• The problem: The line containing "The pass of" marks the start; return it and every line after it in the listing below, exactly, through the last.

• Data:
====

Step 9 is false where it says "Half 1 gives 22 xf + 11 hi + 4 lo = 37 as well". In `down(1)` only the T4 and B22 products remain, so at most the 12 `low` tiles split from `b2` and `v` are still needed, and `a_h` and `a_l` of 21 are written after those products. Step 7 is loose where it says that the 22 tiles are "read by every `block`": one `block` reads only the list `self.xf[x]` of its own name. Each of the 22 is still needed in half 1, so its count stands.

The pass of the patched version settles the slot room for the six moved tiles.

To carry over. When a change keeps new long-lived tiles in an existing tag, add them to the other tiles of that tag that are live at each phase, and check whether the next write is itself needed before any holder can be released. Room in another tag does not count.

====

• Exercise output:
The pass of the patched version settles the slot room for the six moved tiles.

To carry over. When a change keeps new long-lived tiles in an existing tag, add them to the other tiles of that tag that are live at each phase, and check whether the next write is itself needed before any holder can be released. Room in another tag does not count.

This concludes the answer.